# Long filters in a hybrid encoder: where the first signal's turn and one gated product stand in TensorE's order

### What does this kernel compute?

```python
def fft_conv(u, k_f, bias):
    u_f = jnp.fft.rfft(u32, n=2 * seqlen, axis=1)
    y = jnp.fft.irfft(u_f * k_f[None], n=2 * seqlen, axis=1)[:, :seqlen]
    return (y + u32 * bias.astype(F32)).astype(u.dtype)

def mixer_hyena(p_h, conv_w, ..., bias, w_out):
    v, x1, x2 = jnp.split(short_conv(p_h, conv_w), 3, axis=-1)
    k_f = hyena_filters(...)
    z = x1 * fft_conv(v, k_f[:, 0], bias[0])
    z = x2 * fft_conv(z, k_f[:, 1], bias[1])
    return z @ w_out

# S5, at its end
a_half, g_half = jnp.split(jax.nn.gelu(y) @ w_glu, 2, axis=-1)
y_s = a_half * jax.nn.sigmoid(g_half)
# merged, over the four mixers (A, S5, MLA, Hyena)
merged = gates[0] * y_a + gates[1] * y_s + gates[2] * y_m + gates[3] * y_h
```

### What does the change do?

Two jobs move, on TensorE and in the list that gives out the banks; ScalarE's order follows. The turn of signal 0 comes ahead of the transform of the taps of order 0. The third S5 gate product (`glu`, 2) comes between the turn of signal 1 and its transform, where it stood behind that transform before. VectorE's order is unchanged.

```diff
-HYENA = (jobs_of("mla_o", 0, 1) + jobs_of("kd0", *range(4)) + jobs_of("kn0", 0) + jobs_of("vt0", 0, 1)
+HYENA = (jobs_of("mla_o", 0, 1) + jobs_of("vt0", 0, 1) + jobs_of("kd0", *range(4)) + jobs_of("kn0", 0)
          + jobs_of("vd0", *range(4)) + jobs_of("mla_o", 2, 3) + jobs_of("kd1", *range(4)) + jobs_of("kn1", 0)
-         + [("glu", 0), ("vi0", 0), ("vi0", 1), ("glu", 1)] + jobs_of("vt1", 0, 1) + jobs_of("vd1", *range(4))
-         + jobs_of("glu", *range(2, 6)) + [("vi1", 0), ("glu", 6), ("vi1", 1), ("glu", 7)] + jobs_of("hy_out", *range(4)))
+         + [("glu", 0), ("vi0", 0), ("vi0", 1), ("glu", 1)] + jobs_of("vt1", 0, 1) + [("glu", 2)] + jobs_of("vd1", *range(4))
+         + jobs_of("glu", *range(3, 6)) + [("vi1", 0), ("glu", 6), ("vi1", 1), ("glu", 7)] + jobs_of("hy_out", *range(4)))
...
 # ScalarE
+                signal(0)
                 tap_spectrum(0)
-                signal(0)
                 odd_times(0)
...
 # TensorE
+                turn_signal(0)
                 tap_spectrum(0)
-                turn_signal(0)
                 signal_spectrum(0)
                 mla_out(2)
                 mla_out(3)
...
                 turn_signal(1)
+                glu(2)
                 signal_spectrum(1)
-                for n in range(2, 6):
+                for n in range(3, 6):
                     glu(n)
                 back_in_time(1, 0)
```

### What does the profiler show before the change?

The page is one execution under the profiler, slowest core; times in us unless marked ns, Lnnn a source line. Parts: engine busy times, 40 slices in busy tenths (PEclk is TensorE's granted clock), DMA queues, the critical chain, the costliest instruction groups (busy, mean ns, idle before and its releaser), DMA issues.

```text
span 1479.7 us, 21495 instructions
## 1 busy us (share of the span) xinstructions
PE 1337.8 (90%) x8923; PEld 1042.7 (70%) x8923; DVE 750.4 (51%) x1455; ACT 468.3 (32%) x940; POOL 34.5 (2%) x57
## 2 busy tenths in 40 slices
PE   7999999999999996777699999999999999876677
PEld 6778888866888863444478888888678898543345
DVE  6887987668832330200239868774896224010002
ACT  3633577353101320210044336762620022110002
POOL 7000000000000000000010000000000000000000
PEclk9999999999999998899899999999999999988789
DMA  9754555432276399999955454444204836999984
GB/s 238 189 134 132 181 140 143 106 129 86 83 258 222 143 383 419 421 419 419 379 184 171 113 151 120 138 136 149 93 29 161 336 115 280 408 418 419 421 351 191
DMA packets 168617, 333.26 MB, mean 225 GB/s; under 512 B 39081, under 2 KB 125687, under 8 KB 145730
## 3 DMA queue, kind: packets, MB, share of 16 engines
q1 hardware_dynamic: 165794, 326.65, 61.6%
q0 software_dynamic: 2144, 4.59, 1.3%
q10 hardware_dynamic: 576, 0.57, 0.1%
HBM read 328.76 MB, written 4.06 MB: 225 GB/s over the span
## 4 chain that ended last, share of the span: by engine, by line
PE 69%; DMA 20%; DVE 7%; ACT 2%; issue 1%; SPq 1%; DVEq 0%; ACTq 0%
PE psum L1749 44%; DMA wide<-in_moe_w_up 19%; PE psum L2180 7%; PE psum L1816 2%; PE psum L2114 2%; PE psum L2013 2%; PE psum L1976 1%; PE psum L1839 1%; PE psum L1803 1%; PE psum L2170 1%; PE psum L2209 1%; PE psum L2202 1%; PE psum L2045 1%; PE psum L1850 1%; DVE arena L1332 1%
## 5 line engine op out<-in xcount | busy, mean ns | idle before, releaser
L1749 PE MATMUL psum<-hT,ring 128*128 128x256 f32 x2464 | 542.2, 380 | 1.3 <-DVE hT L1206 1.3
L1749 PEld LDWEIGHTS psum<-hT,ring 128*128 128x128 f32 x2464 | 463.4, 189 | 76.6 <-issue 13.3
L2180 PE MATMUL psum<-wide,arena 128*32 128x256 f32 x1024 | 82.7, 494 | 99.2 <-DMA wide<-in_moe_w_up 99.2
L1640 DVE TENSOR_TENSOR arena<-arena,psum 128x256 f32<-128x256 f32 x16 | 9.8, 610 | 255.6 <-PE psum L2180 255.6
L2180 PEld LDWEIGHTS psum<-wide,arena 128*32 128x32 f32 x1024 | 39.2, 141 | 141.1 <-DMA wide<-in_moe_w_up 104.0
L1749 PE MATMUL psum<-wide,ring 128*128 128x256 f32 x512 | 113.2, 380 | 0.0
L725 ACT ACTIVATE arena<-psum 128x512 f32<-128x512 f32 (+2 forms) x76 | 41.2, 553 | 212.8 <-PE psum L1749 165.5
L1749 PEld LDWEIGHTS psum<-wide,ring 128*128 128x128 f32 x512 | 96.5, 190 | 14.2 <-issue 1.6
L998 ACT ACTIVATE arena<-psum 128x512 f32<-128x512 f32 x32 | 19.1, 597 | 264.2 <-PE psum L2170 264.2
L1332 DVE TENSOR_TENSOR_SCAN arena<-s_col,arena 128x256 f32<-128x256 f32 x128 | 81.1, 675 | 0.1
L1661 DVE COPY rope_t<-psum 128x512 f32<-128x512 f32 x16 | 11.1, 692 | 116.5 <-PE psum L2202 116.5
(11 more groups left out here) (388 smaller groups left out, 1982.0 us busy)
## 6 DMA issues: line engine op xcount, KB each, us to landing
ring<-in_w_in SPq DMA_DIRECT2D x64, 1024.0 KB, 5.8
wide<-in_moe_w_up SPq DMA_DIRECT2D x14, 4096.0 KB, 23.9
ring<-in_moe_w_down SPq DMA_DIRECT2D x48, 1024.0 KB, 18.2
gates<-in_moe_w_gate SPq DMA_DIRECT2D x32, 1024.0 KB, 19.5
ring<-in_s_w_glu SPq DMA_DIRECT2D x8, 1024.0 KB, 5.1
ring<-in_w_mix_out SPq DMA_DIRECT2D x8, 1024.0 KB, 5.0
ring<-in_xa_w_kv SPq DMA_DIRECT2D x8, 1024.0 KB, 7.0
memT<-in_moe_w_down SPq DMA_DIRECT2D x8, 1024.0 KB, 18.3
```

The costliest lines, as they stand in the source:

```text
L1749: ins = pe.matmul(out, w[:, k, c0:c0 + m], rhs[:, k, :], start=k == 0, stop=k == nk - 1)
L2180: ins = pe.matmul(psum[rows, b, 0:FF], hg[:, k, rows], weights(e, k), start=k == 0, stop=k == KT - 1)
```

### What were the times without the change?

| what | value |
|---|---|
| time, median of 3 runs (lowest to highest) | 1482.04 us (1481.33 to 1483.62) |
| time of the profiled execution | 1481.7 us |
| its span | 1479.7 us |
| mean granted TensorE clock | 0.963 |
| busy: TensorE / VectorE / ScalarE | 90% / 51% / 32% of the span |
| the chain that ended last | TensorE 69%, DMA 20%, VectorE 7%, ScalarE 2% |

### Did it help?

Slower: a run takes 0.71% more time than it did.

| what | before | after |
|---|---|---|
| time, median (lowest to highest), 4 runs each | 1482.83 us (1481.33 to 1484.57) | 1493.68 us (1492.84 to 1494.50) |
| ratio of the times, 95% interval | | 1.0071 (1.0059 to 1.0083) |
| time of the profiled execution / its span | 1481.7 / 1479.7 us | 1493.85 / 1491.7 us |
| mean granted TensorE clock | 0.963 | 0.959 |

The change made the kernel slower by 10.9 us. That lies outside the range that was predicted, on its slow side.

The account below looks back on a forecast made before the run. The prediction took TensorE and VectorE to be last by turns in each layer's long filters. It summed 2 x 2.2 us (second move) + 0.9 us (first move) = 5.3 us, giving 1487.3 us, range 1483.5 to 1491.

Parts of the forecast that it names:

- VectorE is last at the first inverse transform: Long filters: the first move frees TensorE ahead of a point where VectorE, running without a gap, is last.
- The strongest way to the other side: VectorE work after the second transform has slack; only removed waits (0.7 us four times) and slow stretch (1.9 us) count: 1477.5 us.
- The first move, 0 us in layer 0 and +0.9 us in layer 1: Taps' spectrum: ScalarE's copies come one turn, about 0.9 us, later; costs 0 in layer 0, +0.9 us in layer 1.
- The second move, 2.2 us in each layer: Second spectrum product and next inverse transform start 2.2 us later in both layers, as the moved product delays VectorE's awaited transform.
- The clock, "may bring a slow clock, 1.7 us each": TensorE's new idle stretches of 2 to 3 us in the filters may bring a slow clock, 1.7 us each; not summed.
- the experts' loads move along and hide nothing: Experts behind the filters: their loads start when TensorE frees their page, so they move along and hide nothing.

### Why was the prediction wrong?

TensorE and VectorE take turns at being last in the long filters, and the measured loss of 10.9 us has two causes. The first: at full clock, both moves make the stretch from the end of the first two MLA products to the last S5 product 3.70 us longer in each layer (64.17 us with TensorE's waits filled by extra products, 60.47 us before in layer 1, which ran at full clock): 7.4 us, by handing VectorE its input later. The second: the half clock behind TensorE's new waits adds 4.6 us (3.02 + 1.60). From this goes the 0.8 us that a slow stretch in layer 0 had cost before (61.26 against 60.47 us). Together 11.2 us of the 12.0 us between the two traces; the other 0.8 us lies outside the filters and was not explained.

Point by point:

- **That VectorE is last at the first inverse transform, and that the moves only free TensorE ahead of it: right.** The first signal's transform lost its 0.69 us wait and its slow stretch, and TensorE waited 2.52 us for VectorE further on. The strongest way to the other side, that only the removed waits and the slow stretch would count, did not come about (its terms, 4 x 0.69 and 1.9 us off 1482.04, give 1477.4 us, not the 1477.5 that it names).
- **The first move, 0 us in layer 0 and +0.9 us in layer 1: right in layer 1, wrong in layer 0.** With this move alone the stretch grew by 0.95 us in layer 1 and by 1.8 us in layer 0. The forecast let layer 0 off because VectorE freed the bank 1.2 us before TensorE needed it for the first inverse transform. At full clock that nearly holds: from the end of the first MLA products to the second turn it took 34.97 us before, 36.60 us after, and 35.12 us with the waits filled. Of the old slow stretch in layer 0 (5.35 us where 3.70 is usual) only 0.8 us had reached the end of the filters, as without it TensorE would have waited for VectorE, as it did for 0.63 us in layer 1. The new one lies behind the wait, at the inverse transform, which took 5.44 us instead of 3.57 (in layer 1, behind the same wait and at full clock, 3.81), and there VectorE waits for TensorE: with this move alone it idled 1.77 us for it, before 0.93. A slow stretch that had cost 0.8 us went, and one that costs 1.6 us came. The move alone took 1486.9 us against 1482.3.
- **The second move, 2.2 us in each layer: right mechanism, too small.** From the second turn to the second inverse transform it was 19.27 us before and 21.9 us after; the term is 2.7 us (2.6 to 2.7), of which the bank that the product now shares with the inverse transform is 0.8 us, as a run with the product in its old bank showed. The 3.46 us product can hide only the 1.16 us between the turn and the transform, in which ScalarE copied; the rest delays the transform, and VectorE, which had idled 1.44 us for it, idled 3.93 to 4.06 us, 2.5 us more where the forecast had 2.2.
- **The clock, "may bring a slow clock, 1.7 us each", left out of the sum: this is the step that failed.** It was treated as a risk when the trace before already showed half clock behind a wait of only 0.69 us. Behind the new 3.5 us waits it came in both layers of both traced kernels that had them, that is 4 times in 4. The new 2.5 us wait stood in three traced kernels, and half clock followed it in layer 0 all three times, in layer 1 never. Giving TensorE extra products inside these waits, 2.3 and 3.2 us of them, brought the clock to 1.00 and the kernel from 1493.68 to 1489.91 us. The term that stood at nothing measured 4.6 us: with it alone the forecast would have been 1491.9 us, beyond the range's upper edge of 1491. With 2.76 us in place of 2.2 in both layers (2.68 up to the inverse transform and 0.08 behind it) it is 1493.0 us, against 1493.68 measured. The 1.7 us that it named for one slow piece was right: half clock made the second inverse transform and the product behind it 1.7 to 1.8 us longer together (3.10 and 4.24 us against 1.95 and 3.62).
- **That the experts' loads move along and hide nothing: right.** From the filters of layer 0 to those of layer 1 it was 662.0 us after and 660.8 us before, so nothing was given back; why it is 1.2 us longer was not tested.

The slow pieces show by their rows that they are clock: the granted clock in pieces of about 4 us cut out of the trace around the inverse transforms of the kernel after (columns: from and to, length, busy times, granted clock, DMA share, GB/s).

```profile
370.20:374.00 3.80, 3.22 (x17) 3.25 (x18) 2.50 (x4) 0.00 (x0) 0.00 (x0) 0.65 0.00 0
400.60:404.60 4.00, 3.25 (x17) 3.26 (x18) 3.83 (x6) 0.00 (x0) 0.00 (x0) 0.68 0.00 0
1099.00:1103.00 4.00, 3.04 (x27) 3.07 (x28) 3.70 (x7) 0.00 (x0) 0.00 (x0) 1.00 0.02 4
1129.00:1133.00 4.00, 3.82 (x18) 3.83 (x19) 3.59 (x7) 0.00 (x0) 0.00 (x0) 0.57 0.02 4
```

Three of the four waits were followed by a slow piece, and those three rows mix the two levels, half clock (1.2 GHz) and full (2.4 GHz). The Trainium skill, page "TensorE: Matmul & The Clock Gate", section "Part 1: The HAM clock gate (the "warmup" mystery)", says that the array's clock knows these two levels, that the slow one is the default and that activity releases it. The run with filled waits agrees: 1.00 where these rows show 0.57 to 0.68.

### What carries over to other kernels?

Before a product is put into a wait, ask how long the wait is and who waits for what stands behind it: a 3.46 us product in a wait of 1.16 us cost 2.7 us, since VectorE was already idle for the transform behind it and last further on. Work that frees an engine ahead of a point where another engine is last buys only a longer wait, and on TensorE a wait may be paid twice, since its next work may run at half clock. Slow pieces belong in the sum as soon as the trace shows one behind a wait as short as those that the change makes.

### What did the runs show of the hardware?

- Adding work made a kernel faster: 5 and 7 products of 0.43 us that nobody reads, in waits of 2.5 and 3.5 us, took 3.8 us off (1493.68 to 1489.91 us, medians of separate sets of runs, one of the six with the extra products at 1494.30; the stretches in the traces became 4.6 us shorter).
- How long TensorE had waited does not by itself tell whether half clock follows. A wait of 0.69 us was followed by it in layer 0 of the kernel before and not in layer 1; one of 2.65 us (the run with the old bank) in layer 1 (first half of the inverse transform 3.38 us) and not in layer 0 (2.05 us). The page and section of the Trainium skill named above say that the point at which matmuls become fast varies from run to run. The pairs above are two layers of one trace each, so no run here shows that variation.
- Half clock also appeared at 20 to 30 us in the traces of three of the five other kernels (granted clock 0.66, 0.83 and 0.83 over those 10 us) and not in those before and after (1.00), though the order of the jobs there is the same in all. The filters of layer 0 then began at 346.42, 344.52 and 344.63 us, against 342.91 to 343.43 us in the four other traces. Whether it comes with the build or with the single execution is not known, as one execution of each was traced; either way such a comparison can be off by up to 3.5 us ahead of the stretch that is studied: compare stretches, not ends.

:::

**Exercise description:** What is needed is each line of the entries that contains the word "loads".

**Your solution:**
- the experts' loads move along and hide nothing: Experts behind the filters: their loads start when TensorE frees their page, so they move along and hide nothing.
- **That the experts' loads move along and hide nothing: right.** From the filters of layer 0 to those of layer 1 it was 662.0 us after and 660.8 us before, so nothing was given back; why it is 1.2 us longer was not tested.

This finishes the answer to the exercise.